Task requirements >> From the records below, extract only the lines running from the line with "6. Has PE finished" to the line with "and the root.", both lines included, reproducing them exactly.
•••••
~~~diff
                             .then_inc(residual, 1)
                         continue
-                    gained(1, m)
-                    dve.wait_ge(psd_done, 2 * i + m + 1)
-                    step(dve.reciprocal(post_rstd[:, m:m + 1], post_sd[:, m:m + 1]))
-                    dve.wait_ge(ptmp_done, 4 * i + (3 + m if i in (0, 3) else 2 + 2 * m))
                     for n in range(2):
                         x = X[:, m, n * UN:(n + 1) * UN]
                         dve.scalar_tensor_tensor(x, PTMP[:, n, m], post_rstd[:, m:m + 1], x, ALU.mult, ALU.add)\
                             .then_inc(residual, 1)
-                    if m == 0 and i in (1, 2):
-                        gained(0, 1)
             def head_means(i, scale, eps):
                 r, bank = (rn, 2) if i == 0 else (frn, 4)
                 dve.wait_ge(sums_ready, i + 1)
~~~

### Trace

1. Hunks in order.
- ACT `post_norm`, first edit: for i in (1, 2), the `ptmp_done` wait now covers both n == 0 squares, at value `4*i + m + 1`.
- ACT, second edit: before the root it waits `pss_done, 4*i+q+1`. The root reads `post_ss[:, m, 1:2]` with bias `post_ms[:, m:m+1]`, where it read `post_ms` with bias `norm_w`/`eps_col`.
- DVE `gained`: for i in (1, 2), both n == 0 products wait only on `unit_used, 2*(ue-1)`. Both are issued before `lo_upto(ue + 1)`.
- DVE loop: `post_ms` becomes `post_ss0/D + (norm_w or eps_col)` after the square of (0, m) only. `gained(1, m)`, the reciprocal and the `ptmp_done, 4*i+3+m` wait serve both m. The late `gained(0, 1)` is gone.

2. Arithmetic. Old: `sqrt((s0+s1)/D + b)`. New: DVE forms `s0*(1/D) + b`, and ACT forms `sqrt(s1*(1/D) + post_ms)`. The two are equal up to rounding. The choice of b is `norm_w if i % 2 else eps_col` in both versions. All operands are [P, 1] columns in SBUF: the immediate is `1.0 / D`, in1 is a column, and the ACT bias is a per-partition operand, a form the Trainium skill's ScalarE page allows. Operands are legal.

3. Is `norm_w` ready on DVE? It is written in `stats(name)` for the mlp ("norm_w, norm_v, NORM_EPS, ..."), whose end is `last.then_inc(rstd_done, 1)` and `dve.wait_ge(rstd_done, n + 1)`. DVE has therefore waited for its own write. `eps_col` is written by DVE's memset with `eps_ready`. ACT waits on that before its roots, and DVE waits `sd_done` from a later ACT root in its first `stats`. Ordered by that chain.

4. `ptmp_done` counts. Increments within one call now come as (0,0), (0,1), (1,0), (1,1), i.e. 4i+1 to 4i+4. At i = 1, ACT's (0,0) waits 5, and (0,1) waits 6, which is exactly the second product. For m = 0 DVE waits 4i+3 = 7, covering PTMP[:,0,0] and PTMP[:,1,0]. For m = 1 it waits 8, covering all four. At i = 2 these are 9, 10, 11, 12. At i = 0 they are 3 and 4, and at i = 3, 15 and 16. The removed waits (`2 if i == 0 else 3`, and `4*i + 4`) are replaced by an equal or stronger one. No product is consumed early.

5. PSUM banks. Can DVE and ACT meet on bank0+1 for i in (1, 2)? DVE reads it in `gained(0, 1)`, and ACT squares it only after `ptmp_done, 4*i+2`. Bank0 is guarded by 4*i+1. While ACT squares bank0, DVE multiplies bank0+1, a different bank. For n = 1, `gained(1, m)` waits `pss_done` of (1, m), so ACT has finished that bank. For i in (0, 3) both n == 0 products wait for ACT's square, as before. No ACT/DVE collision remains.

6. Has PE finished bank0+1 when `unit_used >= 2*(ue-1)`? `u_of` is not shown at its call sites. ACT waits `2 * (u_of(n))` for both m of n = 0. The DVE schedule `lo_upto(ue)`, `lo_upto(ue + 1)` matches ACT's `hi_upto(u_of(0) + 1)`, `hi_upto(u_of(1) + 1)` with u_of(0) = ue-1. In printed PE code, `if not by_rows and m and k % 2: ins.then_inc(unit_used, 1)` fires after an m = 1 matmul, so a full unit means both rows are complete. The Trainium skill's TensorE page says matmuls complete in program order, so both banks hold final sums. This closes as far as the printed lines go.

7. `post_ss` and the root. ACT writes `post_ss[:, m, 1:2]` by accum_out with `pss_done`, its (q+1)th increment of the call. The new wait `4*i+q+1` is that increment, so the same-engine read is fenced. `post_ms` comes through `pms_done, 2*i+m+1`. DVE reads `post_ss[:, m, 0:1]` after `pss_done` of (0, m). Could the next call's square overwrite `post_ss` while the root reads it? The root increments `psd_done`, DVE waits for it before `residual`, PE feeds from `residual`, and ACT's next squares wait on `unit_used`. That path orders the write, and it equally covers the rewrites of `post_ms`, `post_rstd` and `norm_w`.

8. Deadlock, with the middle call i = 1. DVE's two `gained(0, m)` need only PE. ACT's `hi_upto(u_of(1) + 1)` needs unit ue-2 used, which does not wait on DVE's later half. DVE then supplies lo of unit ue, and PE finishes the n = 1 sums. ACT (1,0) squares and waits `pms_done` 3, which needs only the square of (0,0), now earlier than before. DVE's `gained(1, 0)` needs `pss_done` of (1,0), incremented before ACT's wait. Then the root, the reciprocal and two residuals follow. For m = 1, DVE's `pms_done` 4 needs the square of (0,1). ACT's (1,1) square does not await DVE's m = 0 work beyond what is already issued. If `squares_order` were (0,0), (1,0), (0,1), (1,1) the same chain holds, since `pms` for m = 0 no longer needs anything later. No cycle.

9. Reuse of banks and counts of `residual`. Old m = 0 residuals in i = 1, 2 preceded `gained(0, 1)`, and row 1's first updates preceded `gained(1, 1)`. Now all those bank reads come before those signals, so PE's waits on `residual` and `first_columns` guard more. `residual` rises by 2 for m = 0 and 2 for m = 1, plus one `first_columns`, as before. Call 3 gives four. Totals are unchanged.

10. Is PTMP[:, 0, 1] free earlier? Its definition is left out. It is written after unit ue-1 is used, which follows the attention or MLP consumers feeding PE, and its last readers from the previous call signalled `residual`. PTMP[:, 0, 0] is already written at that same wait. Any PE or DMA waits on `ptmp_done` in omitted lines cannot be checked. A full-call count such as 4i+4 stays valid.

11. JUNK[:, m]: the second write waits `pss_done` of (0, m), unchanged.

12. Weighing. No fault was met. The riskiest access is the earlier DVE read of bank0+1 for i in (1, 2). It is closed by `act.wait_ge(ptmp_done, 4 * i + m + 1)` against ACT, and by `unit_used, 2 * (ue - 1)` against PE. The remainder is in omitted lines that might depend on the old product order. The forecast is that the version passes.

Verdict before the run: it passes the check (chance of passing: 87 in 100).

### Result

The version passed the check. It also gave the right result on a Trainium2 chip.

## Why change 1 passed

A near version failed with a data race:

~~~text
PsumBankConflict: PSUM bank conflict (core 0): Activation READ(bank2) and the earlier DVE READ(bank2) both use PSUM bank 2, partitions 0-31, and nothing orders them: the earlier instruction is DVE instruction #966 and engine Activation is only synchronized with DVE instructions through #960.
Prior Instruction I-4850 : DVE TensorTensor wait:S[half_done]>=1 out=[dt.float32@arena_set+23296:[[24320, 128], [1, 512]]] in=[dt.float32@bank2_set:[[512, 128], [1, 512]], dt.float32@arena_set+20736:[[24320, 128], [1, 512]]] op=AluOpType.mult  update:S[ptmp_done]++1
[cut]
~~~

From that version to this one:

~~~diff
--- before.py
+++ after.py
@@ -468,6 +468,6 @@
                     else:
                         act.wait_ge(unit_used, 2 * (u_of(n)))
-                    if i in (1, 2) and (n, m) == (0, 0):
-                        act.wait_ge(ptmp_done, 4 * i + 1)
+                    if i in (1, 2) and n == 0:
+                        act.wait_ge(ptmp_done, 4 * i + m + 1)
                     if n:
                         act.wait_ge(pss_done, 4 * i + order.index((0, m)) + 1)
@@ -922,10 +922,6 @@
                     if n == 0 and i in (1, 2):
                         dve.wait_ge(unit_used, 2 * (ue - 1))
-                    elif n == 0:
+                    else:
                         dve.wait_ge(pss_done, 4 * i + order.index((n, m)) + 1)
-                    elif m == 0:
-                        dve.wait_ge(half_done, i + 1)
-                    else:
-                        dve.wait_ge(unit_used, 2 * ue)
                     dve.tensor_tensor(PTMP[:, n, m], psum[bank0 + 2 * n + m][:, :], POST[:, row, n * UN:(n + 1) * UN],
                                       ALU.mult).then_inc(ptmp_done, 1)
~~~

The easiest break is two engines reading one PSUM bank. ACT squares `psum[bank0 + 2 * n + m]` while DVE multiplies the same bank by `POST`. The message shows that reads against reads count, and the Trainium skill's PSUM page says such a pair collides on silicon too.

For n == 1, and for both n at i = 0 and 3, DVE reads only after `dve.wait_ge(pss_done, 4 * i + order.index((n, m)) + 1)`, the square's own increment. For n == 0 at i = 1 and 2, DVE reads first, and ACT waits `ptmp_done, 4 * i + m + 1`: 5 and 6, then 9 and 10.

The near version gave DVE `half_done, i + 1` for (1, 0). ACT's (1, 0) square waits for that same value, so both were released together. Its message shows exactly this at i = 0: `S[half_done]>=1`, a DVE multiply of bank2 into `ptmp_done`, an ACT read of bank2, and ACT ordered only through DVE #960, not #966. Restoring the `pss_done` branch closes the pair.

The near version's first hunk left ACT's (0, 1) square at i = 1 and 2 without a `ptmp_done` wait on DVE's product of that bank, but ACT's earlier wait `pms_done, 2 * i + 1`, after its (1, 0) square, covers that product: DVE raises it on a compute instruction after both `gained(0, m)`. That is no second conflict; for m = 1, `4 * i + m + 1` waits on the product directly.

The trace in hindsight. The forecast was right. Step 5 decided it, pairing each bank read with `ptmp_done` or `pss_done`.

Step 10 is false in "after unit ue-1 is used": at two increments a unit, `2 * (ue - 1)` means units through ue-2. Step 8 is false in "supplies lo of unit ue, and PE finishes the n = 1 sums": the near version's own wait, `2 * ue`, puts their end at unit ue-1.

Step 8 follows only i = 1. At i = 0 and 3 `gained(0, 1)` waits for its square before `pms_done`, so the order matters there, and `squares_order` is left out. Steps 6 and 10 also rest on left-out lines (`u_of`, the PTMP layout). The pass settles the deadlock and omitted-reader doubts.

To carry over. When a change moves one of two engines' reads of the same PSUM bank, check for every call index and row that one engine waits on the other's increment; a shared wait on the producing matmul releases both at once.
•••••
Response area >>
6. Has PE finished bank0+1 when `unit_used >= 2*(ue-1)`? `u_of` is not shown at its call sites. ACT waits `2 * (u_of(n))` for both m of n = 0. The DVE schedule `lo_upto(ue)`, `lo_upto(ue + 1)` matches ACT's `hi_upto(u_of(0) + 1)`, `hi_upto(u_of(1) + 1)` with u_of(0) = ue-1. In printed PE code, `if not by_rows and m and k % 2: ins.then_inc(unit_used, 1)` fires after an m = 1 matmul, so a full unit means both rows are complete. The Trainium skill's TensorE page says matmuls complete in program order, so both banks hold final sums. This closes as far as the printed lines go.

7. `post_ss` and the root. ACT writes `post_ss[:, m, 1:2]` by accum_out with `pss_done`, its (q+1)th increment of the call. The new wait `4*i+q+1` is that increment, so the same-engine read is fenced. `post_ms` comes through `pms_done, 2*i+m+1`. DVE reads `post_ss[:, m, 0:1]` after `pss_done` of (0, m). Could the next call's square overwrite `post_ss` while the root reads it? The root increments `psd_done`, DVE waits for it before `residual`, PE feeds from `residual`, and ACT's next squares wait on `unit_used`. That path orders the write, and it equally covers the rewrites of `post_ms`, `post_rstd` and `norm_w`.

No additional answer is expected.